## Source information:
****
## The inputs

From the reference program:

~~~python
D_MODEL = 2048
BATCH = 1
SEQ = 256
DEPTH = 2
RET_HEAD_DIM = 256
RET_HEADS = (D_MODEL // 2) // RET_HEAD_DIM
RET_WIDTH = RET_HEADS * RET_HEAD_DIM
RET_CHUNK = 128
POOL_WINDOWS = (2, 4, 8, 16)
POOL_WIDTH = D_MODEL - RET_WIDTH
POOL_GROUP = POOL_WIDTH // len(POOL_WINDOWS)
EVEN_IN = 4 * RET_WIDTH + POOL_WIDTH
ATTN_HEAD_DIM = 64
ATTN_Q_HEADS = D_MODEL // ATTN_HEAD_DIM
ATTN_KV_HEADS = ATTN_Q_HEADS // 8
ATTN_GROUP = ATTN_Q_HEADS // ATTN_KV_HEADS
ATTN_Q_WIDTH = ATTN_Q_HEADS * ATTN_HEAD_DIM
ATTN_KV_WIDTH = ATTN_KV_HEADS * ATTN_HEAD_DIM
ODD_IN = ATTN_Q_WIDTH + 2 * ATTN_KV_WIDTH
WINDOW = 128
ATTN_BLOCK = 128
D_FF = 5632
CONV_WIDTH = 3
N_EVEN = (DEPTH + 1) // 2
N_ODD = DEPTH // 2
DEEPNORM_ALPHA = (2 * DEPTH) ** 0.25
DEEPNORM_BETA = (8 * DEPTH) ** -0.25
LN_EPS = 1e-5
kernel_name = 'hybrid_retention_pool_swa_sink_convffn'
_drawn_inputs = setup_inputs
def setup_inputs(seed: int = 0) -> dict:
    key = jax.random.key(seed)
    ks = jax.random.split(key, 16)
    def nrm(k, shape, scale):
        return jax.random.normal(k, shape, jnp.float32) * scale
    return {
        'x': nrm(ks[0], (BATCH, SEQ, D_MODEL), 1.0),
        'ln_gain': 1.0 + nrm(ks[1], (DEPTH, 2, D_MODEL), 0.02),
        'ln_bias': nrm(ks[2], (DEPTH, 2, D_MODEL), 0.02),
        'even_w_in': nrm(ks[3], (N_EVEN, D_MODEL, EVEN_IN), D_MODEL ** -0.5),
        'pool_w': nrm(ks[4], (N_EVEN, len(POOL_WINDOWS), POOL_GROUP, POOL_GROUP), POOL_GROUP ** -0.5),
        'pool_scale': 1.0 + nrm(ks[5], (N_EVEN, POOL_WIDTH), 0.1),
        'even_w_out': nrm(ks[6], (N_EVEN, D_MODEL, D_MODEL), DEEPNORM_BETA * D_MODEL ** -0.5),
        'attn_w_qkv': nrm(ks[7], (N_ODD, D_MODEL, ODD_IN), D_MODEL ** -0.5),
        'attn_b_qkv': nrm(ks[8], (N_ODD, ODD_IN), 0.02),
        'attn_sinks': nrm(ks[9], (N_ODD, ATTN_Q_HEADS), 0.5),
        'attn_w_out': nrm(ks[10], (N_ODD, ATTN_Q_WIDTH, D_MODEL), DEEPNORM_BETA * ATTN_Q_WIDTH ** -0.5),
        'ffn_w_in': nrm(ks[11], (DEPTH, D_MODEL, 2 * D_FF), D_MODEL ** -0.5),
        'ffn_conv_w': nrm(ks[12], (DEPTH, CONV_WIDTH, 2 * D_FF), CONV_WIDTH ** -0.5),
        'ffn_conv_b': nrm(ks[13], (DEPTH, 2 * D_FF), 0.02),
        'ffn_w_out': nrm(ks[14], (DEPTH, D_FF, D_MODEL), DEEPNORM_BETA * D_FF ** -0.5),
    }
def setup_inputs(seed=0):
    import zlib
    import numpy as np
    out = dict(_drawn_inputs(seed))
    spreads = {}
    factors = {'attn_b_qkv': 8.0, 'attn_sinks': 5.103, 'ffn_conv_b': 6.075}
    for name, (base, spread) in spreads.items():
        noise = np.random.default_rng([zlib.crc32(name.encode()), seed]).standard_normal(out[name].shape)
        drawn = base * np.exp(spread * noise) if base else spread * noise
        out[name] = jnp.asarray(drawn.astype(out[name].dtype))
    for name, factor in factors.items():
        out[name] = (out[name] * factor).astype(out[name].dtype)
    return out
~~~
****
## Work order:
Out of the material above, output word for word the line with "return jax.random.normal(k, shape, jnp.float32)", the line with "D_MODEL, EVEN_IN), D_MODEL", and all lines between them, with nothing else.

## Answer to the problem:
        return jax.random.normal(k, shape, jnp.float32) * scale
    return {
        'x': nrm(ks[0], (BATCH, SEQ, D_MODEL), 1.0),
        'ln_gain': 1.0 + nrm(ks[1], (DEPTH, 2, D_MODEL), 0.02),
        'ln_bias': nrm(ks[2], (DEPTH, 2, D_MODEL), 0.02),
        'even_w_in': nrm(ks[3], (N_EVEN, D_MODEL, EVEN_IN), D_MODEL ** -0.5),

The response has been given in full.